## Material shown

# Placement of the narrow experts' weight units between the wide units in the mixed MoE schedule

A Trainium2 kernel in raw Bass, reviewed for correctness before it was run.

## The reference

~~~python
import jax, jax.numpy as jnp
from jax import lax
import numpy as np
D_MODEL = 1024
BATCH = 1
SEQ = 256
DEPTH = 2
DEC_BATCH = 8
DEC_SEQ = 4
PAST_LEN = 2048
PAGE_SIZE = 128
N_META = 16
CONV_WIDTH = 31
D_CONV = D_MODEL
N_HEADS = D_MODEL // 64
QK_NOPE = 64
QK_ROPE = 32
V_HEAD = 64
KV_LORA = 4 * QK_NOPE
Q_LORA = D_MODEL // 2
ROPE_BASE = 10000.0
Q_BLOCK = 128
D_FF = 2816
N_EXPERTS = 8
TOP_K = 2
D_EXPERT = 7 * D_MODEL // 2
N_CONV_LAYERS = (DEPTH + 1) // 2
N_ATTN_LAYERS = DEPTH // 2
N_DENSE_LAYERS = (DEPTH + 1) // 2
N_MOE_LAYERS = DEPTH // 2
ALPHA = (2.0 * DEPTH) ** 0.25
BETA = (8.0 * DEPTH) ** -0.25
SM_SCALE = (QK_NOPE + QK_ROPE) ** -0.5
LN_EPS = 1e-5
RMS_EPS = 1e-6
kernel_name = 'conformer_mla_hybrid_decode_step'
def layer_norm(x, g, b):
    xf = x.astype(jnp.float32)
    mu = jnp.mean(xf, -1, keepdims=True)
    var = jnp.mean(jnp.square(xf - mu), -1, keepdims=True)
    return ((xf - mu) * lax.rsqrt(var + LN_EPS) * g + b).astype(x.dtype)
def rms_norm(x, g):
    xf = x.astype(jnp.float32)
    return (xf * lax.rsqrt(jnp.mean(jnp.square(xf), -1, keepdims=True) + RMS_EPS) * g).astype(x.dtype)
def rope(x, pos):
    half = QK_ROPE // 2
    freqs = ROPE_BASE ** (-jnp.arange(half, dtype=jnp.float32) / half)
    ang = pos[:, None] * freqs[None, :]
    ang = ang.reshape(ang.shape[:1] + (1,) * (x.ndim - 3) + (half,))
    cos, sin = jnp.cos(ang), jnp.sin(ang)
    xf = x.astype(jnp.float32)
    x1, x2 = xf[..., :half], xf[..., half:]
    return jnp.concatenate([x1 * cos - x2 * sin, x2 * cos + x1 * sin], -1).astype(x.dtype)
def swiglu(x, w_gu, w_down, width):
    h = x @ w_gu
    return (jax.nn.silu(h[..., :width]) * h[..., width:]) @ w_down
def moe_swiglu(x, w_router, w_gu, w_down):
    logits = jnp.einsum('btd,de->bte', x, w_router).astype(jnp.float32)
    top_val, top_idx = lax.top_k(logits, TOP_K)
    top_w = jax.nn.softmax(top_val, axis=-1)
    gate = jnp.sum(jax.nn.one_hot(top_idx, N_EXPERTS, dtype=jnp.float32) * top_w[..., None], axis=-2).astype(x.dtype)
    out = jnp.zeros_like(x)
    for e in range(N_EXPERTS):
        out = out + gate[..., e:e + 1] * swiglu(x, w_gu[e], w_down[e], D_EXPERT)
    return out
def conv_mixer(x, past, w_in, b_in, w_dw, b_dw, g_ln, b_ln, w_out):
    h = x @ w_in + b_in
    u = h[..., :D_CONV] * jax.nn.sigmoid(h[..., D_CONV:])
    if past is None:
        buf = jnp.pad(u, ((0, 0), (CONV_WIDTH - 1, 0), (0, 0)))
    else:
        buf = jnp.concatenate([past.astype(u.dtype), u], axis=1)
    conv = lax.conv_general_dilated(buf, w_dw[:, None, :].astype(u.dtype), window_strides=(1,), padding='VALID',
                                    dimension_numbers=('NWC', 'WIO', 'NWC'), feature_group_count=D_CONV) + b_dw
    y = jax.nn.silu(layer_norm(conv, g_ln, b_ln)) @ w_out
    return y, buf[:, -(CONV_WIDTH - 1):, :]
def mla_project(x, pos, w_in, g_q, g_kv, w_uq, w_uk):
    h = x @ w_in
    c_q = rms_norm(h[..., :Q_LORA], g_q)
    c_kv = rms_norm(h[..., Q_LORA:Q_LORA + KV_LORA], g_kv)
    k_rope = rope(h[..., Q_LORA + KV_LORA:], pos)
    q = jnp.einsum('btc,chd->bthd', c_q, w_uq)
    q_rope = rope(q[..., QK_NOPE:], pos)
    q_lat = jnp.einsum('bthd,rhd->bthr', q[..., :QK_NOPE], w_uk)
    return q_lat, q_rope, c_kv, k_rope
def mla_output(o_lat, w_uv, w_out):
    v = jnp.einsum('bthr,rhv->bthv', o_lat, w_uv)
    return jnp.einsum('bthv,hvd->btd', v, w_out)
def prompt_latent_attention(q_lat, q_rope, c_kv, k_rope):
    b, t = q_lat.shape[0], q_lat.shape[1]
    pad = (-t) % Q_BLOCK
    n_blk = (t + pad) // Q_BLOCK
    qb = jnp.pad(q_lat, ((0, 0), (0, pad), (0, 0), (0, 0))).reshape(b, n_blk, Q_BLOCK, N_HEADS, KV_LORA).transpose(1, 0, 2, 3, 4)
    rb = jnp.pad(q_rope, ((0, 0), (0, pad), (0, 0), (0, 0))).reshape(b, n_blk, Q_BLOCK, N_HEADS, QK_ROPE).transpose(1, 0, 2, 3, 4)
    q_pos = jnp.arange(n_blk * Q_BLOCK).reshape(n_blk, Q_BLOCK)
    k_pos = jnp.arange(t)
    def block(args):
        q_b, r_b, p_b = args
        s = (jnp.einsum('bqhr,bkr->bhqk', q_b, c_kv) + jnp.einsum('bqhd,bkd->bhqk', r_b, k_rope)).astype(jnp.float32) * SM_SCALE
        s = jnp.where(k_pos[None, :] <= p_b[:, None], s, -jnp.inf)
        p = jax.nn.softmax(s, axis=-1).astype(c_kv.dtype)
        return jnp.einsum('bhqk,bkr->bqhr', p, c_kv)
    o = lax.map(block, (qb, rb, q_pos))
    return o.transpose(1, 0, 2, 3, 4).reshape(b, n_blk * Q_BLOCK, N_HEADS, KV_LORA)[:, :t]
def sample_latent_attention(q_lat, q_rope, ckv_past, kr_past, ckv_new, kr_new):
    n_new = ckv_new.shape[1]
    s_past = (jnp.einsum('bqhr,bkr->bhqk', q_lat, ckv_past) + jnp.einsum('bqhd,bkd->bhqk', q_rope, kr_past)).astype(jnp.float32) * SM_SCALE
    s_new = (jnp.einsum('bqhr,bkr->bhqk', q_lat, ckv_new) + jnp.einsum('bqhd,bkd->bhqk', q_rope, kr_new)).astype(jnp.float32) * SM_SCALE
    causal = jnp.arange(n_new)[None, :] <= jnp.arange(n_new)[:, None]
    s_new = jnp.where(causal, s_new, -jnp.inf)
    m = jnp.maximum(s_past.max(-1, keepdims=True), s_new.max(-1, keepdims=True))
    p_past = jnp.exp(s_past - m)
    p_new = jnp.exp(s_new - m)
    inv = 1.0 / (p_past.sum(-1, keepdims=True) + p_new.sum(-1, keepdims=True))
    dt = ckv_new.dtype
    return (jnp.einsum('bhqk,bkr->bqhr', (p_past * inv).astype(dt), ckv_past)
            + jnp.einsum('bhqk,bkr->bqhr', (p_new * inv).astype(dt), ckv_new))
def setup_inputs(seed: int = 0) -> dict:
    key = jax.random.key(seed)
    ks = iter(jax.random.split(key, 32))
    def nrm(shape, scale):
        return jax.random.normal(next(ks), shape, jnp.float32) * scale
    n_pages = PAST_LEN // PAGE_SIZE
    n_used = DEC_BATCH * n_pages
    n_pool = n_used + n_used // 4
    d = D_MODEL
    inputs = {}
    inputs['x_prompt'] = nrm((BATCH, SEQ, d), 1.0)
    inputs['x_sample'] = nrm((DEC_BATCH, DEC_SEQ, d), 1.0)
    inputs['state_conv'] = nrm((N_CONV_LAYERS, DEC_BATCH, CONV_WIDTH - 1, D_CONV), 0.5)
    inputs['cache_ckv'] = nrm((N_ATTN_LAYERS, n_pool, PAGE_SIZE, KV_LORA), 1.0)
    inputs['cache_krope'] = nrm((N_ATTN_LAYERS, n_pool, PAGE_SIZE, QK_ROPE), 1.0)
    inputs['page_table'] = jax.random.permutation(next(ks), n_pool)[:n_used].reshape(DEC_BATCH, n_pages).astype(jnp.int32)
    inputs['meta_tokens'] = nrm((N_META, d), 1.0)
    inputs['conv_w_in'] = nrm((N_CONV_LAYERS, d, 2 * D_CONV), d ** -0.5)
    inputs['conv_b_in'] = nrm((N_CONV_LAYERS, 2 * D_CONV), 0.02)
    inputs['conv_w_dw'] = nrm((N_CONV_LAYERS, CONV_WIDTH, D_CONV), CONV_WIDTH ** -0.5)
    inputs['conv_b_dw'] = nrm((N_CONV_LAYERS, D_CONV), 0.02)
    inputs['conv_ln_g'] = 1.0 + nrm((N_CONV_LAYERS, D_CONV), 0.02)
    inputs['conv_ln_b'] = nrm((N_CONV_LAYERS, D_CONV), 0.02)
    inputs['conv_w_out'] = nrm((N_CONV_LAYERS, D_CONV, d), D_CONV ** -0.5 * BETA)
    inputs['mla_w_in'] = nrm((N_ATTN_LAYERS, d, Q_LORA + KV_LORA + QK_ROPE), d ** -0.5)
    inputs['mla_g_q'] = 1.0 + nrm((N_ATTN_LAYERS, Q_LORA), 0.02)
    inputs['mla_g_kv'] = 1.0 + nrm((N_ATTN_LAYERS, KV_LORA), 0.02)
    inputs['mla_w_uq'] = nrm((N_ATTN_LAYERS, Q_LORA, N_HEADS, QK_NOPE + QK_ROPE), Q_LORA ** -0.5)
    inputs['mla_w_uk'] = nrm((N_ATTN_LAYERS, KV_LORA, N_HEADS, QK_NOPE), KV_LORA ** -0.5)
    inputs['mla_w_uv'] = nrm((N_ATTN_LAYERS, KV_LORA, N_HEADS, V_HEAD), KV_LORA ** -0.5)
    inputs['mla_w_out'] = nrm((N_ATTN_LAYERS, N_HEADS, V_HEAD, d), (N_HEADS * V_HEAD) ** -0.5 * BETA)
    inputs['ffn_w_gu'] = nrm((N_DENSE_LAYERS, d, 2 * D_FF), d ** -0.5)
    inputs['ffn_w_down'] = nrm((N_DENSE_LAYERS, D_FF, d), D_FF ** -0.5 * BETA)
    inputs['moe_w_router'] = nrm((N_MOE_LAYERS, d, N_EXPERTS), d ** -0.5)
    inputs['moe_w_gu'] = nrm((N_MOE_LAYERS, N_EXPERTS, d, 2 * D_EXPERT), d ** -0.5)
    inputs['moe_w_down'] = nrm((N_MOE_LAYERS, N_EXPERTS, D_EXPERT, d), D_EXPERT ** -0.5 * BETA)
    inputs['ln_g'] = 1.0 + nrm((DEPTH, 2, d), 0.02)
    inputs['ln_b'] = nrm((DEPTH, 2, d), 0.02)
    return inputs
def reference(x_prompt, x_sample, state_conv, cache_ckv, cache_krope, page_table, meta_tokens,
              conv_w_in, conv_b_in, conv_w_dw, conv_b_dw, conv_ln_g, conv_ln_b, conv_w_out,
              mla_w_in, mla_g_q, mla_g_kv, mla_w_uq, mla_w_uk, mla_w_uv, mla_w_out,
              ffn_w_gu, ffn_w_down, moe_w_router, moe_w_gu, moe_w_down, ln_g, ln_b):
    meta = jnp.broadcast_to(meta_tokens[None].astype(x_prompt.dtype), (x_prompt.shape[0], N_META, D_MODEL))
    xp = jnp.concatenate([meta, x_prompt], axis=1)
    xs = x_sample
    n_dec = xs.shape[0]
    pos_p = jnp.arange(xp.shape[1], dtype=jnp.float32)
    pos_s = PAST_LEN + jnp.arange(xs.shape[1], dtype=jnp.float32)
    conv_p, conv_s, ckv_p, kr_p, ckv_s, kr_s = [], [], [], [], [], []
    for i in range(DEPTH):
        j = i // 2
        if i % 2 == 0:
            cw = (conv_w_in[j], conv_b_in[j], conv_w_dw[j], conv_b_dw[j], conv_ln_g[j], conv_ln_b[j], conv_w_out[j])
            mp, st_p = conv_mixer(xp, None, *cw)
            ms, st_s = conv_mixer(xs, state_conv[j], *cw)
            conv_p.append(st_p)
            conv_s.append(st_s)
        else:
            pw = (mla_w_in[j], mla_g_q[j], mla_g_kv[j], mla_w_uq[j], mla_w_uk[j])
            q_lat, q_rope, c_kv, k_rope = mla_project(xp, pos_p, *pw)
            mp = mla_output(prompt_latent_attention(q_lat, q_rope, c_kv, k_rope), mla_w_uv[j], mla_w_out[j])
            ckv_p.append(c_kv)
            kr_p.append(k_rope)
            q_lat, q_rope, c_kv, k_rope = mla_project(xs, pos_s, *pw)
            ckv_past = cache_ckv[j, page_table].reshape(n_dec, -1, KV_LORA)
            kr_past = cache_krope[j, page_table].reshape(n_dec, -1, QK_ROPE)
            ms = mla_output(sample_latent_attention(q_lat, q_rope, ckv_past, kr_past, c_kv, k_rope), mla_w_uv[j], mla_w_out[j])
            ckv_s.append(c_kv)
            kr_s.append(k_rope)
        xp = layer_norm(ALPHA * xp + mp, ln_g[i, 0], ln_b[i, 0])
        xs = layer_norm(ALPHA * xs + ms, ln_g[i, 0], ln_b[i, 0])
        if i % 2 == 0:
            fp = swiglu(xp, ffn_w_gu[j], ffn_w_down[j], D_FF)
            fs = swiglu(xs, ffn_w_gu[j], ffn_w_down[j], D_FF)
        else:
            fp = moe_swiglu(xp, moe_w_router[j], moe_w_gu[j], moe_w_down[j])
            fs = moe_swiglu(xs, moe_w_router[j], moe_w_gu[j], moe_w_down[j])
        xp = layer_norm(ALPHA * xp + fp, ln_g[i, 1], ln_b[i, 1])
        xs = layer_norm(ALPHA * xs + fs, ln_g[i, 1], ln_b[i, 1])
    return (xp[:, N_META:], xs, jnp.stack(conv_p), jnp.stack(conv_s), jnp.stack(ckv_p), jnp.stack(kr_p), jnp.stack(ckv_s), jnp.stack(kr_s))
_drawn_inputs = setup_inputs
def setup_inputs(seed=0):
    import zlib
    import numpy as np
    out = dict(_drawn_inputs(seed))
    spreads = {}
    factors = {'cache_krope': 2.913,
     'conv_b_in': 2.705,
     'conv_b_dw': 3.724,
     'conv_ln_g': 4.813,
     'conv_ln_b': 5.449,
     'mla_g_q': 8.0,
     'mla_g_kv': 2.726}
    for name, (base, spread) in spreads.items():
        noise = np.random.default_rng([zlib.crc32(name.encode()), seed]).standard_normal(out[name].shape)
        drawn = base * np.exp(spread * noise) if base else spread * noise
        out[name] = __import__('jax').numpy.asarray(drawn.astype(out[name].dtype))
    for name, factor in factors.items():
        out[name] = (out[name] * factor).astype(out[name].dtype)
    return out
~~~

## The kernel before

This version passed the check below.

## Problem details
Return nothing but the lines from the start of the listing above through the line containing "RMS_EPS = 1e-6", exactly as given.

## Worked solution
# Placement of the narrow experts' weight units between the wide units in the mixed MoE schedule

A Trainium2 kernel in raw Bass, reviewed for correctness before it was run.

## The reference

~~~python
import jax, jax.numpy as jnp
from jax import lax
import numpy as np
D_MODEL = 1024
BATCH = 1
SEQ = 256
DEPTH = 2
DEC_BATCH = 8
DEC_SEQ = 4
PAST_LEN = 2048
PAGE_SIZE = 128
N_META = 16
CONV_WIDTH = 31
D_CONV = D_MODEL
N_HEADS = D_MODEL // 64
QK_NOPE = 64
QK_ROPE = 32
V_HEAD = 64
KV_LORA = 4 * QK_NOPE
Q_LORA = D_MODEL // 2
ROPE_BASE = 10000.0
Q_BLOCK = 128
D_FF = 2816
N_EXPERTS = 8
TOP_K = 2
D_EXPERT = 7 * D_MODEL // 2
N_CONV_LAYERS = (DEPTH + 1) // 2
N_ATTN_LAYERS = DEPTH // 2
N_DENSE_LAYERS = (DEPTH + 1) // 2
N_MOE_LAYERS = DEPTH // 2
ALPHA = (2.0 * DEPTH) ** 0.25
BETA = (8.0 * DEPTH) ** -0.25
SM_SCALE = (QK_NOPE + QK_ROPE) ** -0.5
LN_EPS = 1e-5
RMS_EPS = 1e-6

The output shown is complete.